[Extracted records]
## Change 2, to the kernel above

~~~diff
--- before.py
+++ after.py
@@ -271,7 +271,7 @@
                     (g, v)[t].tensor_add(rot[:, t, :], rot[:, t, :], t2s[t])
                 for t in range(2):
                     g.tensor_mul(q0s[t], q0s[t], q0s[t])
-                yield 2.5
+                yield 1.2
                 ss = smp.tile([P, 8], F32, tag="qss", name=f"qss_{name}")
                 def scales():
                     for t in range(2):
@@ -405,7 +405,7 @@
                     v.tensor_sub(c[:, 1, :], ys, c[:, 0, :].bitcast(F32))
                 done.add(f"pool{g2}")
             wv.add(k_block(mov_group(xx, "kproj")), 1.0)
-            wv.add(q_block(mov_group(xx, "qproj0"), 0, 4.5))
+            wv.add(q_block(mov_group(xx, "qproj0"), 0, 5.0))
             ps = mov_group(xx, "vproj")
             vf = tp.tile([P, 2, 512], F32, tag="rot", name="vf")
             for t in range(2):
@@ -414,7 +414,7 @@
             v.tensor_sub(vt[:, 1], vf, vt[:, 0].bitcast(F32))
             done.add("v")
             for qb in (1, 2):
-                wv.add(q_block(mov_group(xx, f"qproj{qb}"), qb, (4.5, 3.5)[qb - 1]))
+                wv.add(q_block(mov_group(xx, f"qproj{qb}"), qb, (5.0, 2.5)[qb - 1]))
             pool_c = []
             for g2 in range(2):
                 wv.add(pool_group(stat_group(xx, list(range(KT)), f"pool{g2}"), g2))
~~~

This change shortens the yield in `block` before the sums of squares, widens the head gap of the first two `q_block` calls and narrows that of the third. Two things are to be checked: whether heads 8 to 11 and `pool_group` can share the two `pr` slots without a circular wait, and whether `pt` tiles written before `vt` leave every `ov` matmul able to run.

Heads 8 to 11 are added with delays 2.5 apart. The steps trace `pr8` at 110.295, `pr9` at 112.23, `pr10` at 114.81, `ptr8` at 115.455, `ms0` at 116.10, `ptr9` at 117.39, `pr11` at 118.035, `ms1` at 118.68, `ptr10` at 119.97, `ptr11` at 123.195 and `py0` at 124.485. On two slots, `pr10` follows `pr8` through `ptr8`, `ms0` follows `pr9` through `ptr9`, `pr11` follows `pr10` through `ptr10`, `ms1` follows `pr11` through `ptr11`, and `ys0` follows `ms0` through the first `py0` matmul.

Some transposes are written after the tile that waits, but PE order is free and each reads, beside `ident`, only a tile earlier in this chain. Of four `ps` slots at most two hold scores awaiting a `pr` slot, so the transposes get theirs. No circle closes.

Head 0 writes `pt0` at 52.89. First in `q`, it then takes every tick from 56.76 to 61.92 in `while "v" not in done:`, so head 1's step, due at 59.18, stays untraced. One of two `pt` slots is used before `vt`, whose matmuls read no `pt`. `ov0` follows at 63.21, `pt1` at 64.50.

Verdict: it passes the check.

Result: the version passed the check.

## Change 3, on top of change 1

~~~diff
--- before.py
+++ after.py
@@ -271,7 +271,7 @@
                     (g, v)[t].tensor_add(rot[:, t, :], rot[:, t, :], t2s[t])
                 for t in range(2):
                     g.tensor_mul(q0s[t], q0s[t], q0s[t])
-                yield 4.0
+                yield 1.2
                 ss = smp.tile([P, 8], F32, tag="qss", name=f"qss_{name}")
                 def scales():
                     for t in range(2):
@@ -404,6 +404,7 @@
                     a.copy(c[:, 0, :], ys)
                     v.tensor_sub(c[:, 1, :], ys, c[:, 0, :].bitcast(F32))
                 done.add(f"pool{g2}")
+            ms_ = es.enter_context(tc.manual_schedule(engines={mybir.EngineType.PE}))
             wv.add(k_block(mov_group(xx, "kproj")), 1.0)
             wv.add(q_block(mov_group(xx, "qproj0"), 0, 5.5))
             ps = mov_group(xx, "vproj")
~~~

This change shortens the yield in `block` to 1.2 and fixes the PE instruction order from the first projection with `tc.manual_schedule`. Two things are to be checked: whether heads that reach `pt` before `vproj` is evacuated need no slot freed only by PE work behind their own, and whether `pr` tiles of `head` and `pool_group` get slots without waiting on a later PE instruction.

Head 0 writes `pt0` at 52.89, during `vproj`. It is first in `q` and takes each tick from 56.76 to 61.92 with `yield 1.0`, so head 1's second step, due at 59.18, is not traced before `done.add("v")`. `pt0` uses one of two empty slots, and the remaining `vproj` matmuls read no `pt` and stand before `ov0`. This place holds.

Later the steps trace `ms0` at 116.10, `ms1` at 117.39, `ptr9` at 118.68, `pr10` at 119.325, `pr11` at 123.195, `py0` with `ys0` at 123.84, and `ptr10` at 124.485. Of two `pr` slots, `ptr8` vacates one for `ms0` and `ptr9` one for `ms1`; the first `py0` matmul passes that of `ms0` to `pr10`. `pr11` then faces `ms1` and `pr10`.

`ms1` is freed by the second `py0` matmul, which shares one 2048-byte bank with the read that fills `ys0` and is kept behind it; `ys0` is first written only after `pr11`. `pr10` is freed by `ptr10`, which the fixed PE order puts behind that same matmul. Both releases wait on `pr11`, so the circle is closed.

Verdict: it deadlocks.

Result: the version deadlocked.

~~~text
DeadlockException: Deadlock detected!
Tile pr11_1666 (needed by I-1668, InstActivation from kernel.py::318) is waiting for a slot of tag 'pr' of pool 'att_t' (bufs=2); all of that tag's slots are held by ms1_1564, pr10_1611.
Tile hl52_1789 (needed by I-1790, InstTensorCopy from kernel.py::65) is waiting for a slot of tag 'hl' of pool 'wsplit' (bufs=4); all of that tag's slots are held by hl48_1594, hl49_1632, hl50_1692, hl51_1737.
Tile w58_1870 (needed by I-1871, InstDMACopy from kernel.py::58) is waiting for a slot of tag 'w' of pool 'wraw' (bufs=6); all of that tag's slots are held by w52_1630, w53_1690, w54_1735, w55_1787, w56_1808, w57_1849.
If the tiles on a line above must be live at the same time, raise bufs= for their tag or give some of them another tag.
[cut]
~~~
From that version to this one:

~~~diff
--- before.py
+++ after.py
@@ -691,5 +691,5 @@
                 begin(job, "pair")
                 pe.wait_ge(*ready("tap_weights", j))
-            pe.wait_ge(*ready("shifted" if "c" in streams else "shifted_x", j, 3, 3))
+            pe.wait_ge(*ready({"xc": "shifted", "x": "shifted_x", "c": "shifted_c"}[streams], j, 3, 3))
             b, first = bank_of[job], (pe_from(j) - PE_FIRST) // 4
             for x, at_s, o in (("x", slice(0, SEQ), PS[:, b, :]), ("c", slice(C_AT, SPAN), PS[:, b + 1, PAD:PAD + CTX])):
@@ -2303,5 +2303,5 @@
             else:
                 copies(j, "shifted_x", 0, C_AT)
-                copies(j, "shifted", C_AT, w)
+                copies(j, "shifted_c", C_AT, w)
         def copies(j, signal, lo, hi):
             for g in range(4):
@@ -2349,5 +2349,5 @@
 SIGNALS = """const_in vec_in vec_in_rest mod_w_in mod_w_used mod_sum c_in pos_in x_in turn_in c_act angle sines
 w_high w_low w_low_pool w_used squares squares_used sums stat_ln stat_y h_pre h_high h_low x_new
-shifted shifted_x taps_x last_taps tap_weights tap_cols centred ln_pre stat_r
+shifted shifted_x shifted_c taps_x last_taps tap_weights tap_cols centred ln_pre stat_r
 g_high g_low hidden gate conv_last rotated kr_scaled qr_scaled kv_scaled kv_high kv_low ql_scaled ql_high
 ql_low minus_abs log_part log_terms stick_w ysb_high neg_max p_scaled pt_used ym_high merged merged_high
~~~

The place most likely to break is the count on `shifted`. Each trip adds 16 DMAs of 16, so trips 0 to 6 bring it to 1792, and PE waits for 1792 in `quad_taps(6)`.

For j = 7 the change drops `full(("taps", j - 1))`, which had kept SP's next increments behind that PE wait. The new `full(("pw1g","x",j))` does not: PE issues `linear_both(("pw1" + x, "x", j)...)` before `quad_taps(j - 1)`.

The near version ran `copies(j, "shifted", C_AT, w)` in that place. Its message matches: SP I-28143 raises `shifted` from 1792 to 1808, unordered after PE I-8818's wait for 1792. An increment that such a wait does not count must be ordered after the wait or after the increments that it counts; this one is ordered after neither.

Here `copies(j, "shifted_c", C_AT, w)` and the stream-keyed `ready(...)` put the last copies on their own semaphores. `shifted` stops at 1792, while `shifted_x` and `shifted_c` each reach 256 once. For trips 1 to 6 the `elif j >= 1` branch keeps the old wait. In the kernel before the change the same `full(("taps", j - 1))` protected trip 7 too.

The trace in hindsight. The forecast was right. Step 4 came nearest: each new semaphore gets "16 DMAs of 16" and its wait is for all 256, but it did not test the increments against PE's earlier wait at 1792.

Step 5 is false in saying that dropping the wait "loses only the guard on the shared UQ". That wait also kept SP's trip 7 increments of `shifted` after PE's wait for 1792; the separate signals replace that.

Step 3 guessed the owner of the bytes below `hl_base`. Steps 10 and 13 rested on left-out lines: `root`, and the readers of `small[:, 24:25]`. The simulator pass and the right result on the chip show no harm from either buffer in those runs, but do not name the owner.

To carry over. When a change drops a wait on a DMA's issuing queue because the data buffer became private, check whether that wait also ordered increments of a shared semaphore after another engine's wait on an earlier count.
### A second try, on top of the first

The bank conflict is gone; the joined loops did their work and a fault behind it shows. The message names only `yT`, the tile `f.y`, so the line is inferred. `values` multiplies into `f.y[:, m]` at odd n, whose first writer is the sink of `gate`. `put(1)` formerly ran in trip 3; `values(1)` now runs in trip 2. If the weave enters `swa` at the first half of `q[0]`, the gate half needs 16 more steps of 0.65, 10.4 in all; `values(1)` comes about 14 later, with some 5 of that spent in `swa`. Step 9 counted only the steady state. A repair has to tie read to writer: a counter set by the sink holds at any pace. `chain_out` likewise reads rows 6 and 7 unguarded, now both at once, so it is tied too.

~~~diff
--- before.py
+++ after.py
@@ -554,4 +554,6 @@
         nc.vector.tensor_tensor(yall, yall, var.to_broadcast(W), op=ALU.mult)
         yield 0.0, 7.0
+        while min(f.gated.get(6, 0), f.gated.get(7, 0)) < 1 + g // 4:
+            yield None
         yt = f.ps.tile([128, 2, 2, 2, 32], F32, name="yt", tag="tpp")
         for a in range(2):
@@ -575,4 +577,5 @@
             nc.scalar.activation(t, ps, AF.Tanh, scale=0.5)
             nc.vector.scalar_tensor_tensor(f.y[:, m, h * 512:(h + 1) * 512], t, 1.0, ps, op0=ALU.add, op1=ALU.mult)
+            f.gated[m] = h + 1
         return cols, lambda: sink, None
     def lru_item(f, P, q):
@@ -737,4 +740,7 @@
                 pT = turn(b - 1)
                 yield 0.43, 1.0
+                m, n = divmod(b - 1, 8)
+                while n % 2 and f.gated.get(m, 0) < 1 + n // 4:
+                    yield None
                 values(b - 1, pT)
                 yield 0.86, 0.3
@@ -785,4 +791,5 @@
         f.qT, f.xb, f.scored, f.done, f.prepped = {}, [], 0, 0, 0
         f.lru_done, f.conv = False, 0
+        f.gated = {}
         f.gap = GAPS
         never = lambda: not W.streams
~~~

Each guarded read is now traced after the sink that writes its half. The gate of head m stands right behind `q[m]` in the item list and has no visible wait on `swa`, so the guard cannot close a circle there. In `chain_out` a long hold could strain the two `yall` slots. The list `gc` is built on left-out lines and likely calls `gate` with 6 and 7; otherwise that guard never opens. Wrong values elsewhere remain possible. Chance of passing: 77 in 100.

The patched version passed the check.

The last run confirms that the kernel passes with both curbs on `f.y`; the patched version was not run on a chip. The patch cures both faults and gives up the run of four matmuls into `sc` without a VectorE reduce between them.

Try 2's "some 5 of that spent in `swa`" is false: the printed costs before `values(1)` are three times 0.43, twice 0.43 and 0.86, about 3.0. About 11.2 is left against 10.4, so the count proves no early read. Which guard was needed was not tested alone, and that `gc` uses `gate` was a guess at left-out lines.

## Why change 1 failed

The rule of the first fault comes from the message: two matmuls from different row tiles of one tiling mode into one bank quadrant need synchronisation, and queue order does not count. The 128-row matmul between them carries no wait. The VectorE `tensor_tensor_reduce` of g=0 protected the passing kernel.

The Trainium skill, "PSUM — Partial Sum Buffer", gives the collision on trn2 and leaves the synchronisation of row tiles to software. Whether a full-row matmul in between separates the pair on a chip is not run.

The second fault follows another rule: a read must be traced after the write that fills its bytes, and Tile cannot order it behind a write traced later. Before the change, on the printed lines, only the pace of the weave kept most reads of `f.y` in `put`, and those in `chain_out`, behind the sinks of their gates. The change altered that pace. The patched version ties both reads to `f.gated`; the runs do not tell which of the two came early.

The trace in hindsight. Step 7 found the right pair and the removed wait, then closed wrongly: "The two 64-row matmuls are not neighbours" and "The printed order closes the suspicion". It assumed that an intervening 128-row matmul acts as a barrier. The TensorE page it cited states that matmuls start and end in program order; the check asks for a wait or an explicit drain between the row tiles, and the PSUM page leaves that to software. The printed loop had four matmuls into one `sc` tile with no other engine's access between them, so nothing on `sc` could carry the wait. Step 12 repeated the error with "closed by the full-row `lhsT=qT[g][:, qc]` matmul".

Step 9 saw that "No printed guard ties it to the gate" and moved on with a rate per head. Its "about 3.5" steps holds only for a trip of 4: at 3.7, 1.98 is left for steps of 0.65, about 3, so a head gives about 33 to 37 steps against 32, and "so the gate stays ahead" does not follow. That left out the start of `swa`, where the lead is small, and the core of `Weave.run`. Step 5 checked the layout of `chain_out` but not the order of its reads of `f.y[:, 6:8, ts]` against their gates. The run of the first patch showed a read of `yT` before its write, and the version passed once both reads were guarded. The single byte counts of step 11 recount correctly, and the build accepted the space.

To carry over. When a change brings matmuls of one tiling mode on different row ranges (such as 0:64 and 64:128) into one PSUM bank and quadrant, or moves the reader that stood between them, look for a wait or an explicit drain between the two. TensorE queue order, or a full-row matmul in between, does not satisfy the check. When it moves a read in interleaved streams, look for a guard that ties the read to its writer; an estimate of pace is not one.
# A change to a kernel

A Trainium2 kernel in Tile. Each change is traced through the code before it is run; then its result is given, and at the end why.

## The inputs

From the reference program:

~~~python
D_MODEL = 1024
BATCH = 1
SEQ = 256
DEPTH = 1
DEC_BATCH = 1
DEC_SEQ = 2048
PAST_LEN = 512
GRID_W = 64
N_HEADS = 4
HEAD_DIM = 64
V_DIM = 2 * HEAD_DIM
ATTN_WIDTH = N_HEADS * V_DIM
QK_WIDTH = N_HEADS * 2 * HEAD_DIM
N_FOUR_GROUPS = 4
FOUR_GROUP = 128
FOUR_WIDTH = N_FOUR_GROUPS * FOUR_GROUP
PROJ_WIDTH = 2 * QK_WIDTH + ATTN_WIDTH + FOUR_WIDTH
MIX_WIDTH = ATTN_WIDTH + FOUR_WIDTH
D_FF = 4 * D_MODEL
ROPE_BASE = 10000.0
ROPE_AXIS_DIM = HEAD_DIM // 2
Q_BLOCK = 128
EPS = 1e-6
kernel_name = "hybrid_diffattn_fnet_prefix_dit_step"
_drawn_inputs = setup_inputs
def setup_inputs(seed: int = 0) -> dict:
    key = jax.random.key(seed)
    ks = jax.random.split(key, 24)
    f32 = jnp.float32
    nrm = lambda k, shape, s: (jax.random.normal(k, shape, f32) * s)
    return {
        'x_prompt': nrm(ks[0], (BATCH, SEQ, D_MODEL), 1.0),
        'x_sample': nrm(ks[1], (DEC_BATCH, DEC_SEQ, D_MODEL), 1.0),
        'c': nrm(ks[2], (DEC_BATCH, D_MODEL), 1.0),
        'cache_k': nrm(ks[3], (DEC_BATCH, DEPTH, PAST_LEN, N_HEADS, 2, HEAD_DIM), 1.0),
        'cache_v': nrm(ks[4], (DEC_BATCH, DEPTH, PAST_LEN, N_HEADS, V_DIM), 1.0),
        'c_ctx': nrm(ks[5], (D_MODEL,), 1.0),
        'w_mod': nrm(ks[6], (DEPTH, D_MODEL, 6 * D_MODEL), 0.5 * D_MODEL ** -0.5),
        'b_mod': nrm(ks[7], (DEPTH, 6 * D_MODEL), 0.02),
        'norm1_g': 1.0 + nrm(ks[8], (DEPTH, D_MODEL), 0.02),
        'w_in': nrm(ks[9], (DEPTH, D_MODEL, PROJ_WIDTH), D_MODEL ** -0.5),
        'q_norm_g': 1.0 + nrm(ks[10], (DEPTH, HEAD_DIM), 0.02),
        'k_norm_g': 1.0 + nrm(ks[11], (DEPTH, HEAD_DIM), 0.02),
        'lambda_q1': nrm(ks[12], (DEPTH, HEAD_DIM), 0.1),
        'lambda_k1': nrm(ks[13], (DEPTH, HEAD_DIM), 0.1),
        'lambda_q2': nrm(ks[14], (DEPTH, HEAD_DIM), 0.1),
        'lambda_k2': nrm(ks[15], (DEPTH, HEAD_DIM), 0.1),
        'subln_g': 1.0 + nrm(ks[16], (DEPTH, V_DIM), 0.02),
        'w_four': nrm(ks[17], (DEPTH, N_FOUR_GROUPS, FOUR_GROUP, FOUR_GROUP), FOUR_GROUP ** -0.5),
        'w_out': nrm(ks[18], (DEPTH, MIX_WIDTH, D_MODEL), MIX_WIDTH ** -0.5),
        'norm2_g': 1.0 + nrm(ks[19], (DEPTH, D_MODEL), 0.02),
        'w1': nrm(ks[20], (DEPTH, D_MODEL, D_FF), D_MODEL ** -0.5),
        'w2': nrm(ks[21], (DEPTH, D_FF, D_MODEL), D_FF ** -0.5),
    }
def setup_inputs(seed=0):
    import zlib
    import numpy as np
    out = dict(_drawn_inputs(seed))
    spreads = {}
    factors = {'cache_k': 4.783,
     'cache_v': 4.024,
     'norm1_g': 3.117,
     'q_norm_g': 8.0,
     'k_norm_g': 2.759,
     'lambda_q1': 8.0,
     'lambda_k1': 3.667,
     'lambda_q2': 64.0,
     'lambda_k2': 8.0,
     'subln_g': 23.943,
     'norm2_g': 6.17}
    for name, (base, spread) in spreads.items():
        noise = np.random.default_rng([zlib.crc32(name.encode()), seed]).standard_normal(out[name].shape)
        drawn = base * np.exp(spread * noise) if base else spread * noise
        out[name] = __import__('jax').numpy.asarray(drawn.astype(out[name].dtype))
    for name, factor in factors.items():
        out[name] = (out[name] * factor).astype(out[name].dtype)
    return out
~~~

Task brief: Pull out every line above that holds the word "Verdict".

Reply to the exercise:
Verdict: it passes the check.
Verdict: it deadlocks.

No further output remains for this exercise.